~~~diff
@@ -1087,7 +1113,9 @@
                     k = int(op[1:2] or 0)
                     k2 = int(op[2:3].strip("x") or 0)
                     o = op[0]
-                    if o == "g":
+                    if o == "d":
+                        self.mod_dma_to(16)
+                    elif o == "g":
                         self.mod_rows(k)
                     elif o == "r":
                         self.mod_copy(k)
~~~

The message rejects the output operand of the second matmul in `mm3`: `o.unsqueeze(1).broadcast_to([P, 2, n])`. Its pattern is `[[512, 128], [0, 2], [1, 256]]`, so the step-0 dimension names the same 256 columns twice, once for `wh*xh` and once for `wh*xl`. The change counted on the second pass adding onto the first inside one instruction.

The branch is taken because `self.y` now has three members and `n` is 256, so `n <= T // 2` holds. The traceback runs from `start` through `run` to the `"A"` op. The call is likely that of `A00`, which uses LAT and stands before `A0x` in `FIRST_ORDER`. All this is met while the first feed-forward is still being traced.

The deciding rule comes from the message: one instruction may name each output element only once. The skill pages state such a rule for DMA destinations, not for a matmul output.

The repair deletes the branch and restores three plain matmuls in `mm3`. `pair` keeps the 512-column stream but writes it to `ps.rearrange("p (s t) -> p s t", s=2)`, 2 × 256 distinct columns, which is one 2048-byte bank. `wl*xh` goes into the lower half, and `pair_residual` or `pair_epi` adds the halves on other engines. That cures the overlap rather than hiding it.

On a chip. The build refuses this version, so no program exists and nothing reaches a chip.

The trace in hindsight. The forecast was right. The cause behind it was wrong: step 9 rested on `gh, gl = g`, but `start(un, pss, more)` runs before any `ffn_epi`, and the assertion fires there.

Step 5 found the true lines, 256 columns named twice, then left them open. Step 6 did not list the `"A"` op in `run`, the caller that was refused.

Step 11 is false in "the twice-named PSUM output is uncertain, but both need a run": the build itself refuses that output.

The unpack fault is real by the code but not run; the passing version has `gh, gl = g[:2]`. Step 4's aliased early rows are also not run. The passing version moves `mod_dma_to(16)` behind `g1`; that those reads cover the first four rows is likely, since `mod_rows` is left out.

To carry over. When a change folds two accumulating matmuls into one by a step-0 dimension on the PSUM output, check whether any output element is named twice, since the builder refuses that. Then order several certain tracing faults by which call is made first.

---

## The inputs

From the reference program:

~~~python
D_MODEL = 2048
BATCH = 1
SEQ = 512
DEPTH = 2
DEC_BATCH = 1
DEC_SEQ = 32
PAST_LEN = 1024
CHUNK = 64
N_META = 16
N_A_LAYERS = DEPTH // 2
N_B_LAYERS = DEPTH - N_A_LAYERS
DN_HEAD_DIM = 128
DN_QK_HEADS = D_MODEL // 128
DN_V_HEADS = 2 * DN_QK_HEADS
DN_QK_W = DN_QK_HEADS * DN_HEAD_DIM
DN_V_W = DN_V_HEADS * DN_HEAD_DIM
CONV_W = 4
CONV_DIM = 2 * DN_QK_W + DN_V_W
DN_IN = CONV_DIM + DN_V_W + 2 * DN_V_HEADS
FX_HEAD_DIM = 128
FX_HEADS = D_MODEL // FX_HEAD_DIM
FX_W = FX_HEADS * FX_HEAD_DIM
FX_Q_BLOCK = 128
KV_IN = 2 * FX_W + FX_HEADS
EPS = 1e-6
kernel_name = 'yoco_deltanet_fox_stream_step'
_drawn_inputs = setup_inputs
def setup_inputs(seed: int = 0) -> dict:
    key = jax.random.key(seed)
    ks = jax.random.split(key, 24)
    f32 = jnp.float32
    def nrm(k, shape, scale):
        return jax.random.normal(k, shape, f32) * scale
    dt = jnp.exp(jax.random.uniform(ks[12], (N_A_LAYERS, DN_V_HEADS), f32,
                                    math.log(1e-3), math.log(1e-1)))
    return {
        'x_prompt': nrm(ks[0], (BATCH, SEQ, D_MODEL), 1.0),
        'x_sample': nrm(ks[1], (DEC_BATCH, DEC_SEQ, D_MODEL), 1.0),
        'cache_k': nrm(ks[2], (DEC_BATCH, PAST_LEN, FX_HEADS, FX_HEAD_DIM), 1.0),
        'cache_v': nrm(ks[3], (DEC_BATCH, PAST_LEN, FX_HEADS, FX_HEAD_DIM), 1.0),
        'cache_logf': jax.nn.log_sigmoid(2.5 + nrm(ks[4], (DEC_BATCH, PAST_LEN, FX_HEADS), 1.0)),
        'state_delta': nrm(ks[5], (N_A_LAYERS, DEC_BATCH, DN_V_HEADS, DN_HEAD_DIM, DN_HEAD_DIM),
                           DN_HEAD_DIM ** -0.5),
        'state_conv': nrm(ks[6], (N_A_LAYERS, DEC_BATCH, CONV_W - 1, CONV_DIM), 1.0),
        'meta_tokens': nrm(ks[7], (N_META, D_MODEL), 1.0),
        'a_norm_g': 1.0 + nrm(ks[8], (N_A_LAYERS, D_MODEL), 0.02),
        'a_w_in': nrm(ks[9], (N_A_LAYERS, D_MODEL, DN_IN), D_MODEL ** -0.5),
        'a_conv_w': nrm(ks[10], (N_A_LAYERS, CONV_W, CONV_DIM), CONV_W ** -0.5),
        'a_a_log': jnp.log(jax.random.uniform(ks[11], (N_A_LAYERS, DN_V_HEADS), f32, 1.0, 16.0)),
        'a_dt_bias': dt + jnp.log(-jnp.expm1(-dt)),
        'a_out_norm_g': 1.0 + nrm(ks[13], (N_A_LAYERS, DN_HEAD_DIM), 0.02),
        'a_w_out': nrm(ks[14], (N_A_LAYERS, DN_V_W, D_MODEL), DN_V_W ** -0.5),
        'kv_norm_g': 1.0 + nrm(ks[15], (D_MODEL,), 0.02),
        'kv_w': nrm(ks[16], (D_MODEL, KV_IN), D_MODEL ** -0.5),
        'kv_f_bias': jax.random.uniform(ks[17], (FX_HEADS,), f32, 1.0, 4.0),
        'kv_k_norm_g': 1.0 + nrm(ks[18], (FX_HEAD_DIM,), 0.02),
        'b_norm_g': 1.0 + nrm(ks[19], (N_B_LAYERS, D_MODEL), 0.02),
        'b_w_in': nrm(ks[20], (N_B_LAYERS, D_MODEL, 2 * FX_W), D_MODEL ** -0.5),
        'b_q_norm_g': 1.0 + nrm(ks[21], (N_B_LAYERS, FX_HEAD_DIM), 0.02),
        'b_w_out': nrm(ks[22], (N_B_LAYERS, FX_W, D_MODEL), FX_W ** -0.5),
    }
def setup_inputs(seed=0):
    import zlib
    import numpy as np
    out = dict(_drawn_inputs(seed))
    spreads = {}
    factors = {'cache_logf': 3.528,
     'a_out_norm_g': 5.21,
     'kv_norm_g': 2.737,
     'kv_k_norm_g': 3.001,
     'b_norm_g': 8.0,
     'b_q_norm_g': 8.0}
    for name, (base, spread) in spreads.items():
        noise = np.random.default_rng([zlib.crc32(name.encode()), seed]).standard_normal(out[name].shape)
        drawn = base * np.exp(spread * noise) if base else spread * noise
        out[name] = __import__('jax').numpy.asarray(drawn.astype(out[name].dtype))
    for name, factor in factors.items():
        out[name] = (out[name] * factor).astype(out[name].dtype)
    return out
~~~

→ Problem requirements
For each line in the material above that contains the string "left", make a copy.

→ Answer to this task
Step 5 found the true lines, 256 columns named twice, then left them open. Step 6 did not list the `"A"` op in `run`, the caller that was refused.
The unpack fault is real by the code but not run; the passing version has `gh, gl = g[:2]`. Step 4's aliased early rows are also not run. The passing version moves `mod_dma_to(16)` behind `g1`; that those reads cover the first four rows is likely, since `mod_rows` is left out.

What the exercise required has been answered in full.